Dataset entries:
--------------------

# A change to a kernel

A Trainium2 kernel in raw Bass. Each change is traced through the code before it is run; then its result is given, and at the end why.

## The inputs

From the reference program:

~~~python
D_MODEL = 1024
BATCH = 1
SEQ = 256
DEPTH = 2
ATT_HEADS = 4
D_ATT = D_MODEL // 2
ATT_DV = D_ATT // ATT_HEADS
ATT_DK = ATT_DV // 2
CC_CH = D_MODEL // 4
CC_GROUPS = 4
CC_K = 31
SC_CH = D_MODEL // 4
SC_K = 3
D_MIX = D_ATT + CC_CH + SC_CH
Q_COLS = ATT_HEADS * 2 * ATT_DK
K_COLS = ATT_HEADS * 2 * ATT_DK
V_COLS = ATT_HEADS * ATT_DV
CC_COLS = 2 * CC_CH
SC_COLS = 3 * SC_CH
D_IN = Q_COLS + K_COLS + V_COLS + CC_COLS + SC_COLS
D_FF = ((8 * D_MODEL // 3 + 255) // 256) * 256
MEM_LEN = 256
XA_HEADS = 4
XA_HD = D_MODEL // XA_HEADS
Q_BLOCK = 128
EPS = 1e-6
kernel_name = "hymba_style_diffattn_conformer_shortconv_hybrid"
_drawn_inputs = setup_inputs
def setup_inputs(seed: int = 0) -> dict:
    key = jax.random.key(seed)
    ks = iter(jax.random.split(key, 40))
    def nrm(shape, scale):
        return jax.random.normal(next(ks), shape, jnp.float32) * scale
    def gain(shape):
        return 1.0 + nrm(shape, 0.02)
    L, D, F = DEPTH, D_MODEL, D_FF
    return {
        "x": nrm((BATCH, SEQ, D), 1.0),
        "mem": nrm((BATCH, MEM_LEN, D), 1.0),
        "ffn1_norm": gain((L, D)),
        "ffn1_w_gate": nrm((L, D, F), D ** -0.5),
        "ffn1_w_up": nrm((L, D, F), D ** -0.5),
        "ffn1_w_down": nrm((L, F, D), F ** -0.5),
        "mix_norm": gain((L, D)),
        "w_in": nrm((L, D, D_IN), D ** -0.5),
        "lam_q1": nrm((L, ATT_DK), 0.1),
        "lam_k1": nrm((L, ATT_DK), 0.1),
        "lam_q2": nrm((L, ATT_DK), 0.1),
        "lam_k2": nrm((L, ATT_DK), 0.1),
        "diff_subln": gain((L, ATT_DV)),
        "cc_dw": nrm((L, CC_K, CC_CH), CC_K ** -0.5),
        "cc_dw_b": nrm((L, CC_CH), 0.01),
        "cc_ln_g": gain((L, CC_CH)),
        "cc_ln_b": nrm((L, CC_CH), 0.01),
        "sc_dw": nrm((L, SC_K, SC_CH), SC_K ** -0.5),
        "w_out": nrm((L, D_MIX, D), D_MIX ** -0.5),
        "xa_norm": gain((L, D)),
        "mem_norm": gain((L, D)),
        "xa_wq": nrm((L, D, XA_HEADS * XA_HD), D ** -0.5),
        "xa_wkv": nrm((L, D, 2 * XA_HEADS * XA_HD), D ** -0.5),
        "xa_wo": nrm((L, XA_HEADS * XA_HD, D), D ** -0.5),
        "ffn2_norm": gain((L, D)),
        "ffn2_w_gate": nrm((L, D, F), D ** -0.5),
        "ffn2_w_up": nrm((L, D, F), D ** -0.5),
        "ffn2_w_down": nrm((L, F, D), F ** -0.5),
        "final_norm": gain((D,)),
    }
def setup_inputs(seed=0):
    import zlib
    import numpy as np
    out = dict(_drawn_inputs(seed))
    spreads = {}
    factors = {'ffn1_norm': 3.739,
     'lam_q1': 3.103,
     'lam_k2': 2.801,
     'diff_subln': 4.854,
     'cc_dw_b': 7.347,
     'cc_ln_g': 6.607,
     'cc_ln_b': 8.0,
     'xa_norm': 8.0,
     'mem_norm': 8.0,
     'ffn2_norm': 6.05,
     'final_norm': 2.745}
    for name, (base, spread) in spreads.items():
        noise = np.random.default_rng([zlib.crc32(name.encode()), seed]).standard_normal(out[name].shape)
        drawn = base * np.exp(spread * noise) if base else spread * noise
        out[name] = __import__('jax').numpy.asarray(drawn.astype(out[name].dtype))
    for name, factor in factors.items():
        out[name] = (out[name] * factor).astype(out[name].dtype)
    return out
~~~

--------------------

> **What you will do**: An exact copy of the lines from the one with "for name, (base, spread)" to the final line of the entries is all that the answer should hold.

> **Answer below**:
    for name, (base, spread) in spreads.items():
        noise = np.random.default_rng([zlib.crc32(name.encode()), seed]).standard_normal(out[name].shape)
        drawn = base * np.exp(spread * noise) if base else spread * noise
        out[name] = __import__('jax').numpy.asarray(drawn.astype(out[name].dtype))
    for name, factor in factors.items():
        out[name] = (out[name] * factor).astype(out[name].dtype)
    return out
~~~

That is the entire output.